DIRECTIONS FOR THIS TASK:
Transcribe exactly the lines that begin the material and continue through the line containing "- Hunk 1 moves". Leave out whatever follows.

------------------------------------------------------------------------

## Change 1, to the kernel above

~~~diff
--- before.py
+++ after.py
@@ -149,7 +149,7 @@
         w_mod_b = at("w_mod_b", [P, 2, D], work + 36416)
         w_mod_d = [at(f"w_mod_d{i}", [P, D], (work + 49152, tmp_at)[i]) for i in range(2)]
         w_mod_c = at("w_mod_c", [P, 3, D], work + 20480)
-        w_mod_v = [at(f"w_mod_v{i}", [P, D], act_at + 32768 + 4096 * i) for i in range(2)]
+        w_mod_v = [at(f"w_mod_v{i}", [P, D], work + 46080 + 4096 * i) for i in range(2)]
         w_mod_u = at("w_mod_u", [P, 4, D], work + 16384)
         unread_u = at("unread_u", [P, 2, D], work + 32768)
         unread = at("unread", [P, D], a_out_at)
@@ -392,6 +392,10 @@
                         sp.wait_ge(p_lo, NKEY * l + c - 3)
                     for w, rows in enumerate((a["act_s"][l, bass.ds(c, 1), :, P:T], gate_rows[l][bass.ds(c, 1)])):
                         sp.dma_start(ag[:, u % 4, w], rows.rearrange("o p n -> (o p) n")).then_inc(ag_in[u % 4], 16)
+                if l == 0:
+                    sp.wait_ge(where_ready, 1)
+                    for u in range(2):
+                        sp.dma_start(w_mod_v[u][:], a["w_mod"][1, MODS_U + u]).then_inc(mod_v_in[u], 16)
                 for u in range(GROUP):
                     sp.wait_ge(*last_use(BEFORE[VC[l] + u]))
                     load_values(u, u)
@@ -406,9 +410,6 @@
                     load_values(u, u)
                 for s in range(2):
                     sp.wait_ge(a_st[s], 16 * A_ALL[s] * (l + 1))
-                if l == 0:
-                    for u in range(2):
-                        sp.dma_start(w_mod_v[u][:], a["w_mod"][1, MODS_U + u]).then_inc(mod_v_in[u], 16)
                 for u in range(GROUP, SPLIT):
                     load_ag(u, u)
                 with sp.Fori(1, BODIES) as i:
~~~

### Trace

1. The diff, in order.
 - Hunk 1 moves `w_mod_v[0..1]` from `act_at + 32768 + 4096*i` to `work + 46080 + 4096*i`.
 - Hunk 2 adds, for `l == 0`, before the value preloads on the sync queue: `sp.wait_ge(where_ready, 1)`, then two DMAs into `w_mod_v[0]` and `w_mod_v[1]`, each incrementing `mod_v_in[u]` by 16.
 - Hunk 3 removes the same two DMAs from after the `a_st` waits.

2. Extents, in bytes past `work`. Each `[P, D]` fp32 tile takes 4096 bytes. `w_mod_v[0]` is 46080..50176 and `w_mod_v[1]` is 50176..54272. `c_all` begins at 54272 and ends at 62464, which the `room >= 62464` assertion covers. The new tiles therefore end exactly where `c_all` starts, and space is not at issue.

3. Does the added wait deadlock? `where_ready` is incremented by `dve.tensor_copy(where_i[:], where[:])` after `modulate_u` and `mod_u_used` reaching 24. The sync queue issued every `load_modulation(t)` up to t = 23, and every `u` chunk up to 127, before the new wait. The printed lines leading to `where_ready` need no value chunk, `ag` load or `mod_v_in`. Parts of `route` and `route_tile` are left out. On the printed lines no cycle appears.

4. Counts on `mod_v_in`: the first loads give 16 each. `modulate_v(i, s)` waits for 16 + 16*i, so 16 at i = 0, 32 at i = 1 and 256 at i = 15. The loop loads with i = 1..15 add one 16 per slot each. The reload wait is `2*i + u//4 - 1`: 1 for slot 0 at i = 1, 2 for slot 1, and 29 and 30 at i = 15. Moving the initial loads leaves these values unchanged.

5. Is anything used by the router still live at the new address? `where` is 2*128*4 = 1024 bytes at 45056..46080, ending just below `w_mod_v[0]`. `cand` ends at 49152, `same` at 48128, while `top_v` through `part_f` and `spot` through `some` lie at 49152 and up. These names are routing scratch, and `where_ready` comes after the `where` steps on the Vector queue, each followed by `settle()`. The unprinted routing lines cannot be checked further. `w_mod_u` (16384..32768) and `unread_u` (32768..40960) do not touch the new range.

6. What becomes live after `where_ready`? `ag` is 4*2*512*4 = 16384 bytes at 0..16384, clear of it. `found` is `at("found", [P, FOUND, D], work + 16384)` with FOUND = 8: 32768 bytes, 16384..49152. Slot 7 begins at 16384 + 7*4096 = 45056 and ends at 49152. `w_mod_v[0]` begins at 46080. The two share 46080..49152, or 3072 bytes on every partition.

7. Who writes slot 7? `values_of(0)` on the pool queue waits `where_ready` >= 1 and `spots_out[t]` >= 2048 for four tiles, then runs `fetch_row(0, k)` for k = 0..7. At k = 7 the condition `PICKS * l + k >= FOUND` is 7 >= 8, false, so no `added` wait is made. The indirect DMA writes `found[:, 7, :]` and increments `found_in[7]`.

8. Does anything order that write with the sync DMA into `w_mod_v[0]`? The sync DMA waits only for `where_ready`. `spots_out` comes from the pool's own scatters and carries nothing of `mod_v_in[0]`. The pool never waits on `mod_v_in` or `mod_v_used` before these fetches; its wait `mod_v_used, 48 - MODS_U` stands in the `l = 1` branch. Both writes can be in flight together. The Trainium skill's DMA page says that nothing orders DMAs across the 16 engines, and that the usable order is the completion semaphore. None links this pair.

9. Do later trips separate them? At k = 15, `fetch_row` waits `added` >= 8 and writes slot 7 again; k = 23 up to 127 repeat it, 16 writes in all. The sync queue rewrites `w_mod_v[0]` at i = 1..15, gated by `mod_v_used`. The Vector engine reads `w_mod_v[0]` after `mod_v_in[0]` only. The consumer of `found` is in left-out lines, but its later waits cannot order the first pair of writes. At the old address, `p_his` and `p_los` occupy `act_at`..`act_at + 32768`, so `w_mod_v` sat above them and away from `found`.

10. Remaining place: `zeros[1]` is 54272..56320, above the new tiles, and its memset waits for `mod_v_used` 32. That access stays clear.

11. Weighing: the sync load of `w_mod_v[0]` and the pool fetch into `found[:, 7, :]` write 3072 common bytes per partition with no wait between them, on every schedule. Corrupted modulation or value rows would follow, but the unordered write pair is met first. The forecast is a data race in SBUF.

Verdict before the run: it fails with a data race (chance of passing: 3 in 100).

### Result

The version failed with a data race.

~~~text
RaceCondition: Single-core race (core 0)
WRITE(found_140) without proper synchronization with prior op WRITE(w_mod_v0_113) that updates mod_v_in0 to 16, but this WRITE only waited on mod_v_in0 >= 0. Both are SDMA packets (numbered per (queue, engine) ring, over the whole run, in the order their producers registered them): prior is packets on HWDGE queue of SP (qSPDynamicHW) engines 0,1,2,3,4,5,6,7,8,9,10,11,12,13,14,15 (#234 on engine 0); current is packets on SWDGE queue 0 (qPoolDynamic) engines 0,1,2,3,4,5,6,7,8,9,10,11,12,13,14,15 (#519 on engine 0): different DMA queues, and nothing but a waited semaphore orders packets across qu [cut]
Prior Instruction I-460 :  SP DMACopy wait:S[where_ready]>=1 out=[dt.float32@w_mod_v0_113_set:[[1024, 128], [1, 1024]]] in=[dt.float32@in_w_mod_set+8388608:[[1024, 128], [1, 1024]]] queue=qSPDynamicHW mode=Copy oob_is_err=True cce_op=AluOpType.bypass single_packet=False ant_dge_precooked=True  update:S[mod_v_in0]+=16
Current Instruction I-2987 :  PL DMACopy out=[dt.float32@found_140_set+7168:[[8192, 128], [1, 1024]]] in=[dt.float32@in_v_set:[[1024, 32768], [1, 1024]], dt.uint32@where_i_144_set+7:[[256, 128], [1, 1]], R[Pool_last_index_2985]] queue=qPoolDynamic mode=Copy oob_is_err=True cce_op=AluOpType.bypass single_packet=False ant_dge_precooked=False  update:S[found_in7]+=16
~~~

------------------------------------------------------------------------

RESPONSE:
## Change 1, to the kernel above

~~~diff
--- before.py
+++ after.py
@@ -149,7 +149,7 @@
         w_mod_b = at("w_mod_b", [P, 2, D], work + 36416)
         w_mod_d = [at(f"w_mod_d{i}", [P, D], (work + 49152, tmp_at)[i]) for i in range(2)]
         w_mod_c = at("w_mod_c", [P, 3, D], work + 20480)
-        w_mod_v = [at(f"w_mod_v{i}", [P, D], act_at + 32768 + 4096 * i) for i in range(2)]
+        w_mod_v = [at(f"w_mod_v{i}", [P, D], work + 46080 + 4096 * i) for i in range(2)]
         w_mod_u = at("w_mod_u", [P, 4, D], work + 16384)
         unread_u = at("unread_u", [P, 2, D], work + 32768)
         unread = at("unread", [P, D], a_out_at)
@@ -392,6 +392,10 @@
                         sp.wait_ge(p_lo, NKEY * l + c - 3)
                     for w, rows in enumerate((a["act_s"][l, bass.ds(c, 1), :, P:T], gate_rows[l][bass.ds(c, 1)])):
                         sp.dma_start(ag[:, u % 4, w], rows.rearrange("o p n -> (o p) n")).then_inc(ag_in[u % 4], 16)
+                if l == 0:
+                    sp.wait_ge(where_ready, 1)
+                    for u in range(2):
+                        sp.dma_start(w_mod_v[u][:], a["w_mod"][1, MODS_U + u]).then_inc(mod_v_in[u], 16)
                 for u in range(GROUP):
                     sp.wait_ge(*last_use(BEFORE[VC[l] + u]))
                     load_values(u, u)
@@ -406,9 +410,6 @@
                     load_values(u, u)
                 for s in range(2):
                     sp.wait_ge(a_st[s], 16 * A_ALL[s] * (l + 1))
-                if l == 0:
-                    for u in range(2):
-                        sp.dma_start(w_mod_v[u][:], a["w_mod"][1, MODS_U + u]).then_inc(mod_v_in[u], 16)
                 for u in range(GROUP, SPLIT):
                     load_ag(u, u)
                 with sp.Fori(1, BODIES) as i:
~~~

### Trace

1. The diff, in order.
 - Hunk 1 moves `w_mod_v[0..1]` from `act_at + 32768 + 4096*i` to `work + 46080 + 4096*i`.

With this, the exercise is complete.